Exercise instructions:
Look for "become" in the material below and show each line that contains it.

Exercise data:
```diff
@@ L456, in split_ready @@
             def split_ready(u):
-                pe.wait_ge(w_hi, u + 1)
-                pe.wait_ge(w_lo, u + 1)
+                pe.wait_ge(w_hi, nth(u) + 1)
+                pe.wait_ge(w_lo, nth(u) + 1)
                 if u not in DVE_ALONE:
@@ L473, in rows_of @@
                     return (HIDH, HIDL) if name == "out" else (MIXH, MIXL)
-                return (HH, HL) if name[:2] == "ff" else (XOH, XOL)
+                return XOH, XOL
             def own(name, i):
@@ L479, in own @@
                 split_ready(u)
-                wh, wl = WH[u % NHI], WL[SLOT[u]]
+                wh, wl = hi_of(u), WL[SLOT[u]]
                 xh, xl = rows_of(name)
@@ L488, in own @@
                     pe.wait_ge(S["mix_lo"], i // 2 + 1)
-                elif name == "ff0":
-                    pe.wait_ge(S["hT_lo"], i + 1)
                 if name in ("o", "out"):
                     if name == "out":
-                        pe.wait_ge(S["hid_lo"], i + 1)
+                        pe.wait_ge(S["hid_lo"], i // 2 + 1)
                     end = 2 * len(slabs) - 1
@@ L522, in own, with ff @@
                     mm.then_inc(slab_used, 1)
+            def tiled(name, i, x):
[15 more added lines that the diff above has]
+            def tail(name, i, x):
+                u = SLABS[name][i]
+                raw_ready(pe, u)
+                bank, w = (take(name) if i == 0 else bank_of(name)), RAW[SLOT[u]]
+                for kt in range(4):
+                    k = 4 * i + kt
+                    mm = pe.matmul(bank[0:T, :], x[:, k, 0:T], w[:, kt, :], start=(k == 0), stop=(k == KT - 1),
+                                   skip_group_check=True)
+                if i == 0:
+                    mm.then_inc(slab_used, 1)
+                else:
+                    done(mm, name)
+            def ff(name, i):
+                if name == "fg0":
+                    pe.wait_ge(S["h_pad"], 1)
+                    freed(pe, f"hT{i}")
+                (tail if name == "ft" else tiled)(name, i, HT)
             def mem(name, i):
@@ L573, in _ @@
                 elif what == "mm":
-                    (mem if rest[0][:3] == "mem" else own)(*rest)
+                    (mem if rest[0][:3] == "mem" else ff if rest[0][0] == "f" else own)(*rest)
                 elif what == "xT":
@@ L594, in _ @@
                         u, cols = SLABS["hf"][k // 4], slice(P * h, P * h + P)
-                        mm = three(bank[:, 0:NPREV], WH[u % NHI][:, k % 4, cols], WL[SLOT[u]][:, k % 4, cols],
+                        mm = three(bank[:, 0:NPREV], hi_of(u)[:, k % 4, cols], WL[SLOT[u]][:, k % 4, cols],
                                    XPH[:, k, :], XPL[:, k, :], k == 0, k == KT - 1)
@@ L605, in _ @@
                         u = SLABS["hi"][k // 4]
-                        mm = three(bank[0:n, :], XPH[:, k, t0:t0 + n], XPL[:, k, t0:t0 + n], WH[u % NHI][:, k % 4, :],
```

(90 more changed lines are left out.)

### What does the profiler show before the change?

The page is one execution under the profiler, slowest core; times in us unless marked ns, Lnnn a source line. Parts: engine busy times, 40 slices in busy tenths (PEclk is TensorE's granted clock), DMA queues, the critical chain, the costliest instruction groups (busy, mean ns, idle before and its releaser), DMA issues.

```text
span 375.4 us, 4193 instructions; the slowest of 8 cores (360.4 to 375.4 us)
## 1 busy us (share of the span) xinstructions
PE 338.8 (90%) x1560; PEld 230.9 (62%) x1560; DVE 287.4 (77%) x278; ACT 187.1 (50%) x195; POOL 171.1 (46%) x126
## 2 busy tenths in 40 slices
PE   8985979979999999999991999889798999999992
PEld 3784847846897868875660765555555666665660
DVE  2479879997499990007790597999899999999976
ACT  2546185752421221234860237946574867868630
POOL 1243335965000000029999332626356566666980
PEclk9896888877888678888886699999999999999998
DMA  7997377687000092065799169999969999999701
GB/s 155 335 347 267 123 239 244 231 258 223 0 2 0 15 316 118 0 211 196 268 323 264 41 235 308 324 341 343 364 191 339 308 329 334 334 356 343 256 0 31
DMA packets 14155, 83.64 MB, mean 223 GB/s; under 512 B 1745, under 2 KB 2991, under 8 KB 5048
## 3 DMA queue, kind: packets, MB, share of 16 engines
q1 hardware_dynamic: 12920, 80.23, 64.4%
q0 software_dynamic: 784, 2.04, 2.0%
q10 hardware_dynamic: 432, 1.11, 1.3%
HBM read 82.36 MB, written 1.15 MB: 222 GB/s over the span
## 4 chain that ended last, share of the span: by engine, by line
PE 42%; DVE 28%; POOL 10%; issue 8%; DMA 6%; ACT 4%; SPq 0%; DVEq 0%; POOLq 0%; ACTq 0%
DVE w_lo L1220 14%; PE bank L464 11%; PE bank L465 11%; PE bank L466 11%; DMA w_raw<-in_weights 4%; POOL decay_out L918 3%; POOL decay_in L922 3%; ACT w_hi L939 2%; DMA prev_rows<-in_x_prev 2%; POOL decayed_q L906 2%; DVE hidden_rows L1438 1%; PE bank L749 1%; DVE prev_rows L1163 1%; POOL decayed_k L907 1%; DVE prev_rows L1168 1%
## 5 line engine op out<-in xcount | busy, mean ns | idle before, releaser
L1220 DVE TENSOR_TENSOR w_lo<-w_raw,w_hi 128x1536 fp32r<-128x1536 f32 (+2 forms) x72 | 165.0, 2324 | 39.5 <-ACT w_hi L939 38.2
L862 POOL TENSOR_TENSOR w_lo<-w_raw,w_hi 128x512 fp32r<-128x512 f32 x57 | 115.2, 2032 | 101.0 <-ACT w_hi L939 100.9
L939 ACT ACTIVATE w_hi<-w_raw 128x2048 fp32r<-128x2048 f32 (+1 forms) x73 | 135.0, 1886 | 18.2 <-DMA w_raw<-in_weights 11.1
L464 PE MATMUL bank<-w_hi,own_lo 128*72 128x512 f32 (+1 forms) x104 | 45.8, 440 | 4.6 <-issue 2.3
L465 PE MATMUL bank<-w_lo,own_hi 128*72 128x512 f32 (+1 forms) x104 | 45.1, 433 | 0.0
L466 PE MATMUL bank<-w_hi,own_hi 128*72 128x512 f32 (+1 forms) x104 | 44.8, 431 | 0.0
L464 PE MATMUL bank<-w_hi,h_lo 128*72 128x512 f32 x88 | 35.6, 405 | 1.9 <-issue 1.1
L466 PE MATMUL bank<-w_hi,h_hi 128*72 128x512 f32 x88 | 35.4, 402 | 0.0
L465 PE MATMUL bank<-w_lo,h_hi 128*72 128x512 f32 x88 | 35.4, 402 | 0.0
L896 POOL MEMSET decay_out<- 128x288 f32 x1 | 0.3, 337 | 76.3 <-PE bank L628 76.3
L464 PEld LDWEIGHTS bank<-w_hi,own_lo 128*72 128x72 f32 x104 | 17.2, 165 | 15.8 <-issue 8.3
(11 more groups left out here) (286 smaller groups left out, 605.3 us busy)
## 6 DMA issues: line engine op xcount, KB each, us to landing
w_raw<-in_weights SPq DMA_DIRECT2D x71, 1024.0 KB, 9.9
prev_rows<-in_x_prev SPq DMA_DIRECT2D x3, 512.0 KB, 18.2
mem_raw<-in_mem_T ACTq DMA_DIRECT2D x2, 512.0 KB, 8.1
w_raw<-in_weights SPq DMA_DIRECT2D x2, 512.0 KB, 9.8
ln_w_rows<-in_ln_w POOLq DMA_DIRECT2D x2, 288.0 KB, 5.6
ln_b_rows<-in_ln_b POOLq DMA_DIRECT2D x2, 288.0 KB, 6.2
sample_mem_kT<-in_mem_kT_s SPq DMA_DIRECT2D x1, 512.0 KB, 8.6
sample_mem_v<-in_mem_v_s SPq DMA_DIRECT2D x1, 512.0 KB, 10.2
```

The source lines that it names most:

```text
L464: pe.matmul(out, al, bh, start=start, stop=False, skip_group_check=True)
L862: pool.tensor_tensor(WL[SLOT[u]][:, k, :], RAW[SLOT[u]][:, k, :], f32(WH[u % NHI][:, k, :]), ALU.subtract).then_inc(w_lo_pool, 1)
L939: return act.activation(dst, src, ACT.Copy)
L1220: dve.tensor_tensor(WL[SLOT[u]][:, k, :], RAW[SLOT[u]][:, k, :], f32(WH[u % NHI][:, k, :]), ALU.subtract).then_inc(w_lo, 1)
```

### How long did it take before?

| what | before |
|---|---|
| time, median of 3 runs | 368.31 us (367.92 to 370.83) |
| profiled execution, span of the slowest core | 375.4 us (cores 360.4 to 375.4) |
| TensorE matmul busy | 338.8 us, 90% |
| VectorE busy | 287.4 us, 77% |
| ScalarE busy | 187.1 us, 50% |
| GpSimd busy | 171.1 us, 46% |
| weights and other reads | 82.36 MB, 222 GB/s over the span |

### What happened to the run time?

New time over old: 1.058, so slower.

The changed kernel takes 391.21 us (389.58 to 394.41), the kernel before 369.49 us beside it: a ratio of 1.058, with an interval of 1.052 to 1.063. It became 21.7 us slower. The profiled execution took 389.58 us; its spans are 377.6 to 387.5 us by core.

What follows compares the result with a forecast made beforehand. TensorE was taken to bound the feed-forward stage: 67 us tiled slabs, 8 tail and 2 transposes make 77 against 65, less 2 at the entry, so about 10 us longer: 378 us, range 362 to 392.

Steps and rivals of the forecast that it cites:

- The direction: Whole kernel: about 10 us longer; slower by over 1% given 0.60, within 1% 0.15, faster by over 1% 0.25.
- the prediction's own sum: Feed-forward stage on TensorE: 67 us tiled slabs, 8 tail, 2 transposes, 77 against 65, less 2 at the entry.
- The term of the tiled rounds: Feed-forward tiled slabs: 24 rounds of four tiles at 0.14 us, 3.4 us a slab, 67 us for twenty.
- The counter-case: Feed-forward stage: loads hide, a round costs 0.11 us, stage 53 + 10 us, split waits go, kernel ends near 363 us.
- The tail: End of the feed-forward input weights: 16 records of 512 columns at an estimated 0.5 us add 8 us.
==
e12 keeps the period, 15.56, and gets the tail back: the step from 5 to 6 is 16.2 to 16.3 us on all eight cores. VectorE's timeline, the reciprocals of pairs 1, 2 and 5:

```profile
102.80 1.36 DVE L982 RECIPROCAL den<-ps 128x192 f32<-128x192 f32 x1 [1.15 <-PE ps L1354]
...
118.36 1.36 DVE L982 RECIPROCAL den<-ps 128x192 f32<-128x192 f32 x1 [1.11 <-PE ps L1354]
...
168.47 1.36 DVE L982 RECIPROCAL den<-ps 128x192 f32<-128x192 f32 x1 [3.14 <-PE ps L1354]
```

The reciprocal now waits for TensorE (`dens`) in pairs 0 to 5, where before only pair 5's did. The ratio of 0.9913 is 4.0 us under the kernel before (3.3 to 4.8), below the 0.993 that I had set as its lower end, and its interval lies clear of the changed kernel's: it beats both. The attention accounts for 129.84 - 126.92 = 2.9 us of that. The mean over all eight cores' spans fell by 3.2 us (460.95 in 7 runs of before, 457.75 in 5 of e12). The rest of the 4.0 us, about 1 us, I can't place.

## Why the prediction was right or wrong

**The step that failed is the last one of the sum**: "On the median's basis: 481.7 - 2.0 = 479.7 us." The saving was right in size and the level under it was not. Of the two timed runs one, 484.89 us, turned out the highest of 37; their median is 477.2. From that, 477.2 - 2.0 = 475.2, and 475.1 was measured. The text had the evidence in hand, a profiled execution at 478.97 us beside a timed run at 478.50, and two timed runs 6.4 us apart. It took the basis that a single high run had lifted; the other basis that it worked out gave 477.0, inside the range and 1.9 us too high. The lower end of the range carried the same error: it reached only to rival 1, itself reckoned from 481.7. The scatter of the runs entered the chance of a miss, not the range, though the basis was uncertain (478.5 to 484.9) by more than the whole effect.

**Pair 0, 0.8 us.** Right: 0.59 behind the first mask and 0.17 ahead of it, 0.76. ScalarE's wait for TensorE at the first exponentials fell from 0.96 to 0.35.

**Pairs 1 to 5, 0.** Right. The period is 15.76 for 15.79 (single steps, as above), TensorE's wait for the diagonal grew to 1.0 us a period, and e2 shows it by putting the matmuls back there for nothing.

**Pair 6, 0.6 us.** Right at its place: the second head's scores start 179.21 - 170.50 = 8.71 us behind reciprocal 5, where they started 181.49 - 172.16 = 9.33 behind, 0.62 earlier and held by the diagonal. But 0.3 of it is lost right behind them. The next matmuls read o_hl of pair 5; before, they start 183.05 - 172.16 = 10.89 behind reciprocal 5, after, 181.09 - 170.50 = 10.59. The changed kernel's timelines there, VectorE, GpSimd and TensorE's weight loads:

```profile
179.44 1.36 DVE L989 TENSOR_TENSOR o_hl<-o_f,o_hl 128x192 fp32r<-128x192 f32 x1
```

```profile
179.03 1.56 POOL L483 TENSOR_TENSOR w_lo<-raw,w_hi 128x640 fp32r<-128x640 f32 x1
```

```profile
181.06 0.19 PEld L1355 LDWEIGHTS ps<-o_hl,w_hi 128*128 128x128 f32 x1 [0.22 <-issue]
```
---
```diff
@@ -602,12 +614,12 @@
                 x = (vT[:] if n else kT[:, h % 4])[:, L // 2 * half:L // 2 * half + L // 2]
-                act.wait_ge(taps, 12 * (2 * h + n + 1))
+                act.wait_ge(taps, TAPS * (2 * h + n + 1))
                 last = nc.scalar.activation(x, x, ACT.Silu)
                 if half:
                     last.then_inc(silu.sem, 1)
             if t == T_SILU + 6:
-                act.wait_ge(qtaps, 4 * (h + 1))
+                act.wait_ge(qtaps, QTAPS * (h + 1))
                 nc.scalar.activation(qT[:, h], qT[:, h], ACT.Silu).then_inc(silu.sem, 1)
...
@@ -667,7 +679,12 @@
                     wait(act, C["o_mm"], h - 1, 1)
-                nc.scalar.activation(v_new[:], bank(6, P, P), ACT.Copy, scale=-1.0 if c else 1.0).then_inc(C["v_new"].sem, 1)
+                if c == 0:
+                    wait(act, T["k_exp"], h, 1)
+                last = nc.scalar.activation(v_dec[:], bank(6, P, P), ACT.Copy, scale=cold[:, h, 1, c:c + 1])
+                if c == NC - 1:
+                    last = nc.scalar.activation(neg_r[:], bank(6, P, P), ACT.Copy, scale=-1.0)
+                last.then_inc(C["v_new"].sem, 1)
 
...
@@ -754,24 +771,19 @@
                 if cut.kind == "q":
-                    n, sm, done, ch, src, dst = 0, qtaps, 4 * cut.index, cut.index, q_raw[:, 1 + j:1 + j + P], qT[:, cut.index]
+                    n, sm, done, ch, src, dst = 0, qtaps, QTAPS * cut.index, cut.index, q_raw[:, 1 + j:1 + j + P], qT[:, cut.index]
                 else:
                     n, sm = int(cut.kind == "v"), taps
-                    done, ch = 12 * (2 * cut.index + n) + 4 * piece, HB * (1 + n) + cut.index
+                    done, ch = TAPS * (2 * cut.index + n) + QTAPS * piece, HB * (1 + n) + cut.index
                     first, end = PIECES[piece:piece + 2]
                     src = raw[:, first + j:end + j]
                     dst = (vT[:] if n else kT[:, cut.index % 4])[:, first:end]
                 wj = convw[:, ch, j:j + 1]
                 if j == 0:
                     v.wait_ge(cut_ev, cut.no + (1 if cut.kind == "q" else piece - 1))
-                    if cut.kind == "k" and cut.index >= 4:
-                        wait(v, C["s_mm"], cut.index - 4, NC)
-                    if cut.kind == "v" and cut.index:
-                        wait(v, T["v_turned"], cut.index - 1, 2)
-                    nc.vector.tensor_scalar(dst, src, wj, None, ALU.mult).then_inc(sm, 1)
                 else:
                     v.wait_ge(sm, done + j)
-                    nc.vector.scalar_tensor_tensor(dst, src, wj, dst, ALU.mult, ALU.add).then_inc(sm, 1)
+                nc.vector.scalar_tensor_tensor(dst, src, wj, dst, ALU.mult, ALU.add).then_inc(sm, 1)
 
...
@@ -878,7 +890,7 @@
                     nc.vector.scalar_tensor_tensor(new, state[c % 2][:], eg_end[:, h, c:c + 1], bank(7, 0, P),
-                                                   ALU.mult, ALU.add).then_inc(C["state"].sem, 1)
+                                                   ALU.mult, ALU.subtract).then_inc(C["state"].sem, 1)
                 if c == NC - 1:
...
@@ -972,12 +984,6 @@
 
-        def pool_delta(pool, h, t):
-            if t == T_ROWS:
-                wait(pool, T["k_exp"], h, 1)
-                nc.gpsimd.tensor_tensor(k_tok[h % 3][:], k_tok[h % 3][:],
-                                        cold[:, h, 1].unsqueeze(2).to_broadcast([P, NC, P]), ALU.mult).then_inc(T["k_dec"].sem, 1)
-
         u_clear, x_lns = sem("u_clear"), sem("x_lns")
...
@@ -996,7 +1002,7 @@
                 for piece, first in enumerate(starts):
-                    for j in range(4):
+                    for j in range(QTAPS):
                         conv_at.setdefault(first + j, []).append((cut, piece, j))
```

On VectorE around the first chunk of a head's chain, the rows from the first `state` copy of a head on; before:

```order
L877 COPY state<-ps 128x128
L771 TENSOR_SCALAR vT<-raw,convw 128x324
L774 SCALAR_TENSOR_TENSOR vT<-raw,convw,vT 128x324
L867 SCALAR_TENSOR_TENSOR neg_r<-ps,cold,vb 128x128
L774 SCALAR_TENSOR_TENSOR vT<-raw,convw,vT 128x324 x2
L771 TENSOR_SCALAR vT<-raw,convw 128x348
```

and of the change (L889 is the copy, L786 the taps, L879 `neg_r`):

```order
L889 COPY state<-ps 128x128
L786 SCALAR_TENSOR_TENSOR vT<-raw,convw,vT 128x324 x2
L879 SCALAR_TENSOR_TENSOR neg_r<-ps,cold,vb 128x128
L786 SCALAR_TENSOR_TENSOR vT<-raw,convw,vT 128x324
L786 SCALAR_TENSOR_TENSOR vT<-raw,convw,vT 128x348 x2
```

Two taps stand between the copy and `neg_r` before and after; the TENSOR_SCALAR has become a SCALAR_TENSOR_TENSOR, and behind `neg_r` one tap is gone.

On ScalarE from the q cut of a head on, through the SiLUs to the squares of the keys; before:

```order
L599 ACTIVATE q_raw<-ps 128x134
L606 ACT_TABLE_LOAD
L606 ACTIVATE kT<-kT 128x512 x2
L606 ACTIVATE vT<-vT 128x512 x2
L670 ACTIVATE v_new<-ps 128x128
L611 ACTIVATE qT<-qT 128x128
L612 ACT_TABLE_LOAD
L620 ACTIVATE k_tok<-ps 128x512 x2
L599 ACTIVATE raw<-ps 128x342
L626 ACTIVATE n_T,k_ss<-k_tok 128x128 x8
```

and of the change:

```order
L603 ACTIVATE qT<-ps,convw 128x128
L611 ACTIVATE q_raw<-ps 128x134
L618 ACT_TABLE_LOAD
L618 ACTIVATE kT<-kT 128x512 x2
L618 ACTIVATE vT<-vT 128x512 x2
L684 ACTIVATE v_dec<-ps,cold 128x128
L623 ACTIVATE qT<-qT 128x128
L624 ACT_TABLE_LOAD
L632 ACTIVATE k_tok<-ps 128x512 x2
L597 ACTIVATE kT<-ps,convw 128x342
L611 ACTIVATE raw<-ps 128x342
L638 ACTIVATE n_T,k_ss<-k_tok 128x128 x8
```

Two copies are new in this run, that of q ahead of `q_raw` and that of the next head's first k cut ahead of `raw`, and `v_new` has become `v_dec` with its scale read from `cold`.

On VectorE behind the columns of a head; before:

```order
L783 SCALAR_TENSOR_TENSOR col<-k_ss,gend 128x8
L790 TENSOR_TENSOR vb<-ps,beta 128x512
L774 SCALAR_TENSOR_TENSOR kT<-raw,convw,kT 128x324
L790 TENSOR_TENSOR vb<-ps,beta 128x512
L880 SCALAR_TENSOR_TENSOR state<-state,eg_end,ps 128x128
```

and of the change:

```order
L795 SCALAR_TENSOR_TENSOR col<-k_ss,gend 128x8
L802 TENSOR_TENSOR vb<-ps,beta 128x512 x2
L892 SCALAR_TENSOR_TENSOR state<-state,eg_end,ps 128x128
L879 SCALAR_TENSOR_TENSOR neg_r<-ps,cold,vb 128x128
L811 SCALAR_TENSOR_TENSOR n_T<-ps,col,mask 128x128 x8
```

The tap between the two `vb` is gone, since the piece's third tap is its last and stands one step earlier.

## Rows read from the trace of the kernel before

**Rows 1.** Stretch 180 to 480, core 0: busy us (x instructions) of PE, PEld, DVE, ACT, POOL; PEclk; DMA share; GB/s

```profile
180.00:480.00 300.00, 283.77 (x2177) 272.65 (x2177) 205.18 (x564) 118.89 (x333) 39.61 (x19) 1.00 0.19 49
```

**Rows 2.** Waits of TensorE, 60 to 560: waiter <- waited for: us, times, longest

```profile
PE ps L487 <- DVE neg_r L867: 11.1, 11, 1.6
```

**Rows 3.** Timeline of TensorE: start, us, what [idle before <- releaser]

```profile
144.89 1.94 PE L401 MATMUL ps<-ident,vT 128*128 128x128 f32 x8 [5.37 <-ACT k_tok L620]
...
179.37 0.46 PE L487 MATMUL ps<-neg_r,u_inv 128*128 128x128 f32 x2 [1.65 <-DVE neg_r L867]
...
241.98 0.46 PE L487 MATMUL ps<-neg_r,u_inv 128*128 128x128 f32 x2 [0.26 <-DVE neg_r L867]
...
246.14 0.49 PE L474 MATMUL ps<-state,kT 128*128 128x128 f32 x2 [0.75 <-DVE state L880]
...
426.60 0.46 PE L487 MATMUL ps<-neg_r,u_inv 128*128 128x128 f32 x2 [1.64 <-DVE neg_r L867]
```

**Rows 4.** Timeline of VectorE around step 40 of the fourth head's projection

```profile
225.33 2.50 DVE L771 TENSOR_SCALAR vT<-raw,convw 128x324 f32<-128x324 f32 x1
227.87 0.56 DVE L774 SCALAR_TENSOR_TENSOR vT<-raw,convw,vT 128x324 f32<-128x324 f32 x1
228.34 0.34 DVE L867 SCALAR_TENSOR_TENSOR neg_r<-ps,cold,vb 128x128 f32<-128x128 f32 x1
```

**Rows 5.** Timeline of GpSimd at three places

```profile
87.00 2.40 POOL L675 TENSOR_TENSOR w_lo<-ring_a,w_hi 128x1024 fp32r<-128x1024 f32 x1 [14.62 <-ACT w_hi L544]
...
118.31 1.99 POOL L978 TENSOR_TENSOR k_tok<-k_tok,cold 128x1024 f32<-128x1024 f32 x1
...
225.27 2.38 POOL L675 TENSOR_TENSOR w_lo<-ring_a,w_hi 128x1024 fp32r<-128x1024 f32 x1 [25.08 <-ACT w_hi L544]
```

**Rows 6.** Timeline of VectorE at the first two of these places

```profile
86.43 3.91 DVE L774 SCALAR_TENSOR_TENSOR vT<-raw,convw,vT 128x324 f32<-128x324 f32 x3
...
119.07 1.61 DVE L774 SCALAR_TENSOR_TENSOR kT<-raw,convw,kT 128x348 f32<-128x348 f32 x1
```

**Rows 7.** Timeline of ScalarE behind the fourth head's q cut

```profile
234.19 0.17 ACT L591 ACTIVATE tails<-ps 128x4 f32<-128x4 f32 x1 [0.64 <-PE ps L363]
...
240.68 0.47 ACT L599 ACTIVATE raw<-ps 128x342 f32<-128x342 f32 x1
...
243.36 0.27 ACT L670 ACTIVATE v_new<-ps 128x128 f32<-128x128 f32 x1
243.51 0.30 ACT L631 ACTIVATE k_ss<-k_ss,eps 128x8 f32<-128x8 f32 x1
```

Result for this task:
Two taps stand between the copy and `neg_r` before and after; the TENSOR_SCALAR has become a SCALAR_TENSOR_TENSOR, and behind `neg_r` one tap is gone.
Two copies are new in this run, that of q ahead of `q_raw` and that of the next head's first k cut ahead of `raw`, and `v_new` has become `v_dec` with its scale read from `cold`.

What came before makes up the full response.